------ EXTRACTED ENTRIES
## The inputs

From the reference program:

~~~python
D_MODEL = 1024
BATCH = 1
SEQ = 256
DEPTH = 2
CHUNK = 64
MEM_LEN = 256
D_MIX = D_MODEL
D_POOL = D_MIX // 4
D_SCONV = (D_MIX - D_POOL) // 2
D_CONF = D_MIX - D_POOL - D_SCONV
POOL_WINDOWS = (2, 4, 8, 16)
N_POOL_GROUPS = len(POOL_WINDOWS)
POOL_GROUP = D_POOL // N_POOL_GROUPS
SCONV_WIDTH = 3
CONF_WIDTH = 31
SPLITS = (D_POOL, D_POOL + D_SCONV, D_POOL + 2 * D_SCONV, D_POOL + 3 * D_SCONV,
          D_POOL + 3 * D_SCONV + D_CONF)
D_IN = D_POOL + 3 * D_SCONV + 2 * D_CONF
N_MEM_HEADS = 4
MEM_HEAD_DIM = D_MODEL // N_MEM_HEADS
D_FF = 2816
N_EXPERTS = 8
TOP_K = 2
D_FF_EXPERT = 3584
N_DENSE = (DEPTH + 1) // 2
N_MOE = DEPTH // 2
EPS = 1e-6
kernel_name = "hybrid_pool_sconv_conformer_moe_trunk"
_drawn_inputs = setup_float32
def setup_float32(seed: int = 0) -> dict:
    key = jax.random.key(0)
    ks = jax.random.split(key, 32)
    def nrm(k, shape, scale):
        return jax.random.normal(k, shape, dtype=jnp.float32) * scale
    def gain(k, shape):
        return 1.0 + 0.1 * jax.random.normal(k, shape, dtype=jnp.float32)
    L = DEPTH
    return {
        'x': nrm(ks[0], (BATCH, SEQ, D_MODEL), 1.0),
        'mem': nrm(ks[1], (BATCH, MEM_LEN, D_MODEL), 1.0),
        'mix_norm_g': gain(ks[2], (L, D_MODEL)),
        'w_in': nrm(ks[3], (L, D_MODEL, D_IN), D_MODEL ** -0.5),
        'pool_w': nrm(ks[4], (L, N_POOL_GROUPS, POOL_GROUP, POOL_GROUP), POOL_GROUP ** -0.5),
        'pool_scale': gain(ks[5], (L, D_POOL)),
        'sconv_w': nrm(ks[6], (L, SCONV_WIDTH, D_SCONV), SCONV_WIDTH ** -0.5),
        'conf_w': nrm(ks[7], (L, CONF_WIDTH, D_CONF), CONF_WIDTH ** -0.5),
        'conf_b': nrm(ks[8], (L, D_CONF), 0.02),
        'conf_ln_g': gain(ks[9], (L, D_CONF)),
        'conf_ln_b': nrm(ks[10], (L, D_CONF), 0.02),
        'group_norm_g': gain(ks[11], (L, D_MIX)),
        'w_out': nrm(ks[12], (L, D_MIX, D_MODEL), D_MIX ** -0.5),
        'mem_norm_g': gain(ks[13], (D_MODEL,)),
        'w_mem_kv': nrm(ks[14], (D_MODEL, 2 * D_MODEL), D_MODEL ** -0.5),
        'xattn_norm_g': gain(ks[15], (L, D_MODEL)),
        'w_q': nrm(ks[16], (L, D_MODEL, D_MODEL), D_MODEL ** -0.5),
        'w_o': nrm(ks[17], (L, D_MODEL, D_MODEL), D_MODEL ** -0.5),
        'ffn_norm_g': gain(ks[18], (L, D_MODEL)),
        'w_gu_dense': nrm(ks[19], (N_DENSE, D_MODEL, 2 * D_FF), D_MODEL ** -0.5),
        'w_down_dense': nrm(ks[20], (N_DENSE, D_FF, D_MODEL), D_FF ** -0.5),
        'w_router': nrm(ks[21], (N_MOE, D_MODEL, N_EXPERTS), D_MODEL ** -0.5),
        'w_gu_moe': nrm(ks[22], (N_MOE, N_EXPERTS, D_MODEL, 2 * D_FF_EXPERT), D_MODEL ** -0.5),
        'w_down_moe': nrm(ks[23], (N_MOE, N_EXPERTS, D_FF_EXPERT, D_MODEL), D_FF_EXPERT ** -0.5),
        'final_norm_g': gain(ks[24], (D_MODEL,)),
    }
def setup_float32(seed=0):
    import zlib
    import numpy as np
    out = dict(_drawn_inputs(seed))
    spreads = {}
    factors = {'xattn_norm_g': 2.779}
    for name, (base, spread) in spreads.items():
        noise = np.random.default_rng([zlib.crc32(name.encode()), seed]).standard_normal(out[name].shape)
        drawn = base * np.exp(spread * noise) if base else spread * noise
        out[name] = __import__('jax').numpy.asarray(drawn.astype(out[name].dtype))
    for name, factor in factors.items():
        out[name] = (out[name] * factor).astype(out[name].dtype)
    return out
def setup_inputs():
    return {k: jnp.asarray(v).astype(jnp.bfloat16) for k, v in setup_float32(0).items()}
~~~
------------
Indicate how many lines of the material contain the string "DEPTH", giving the number and nothing more.

THE ANSWER: 4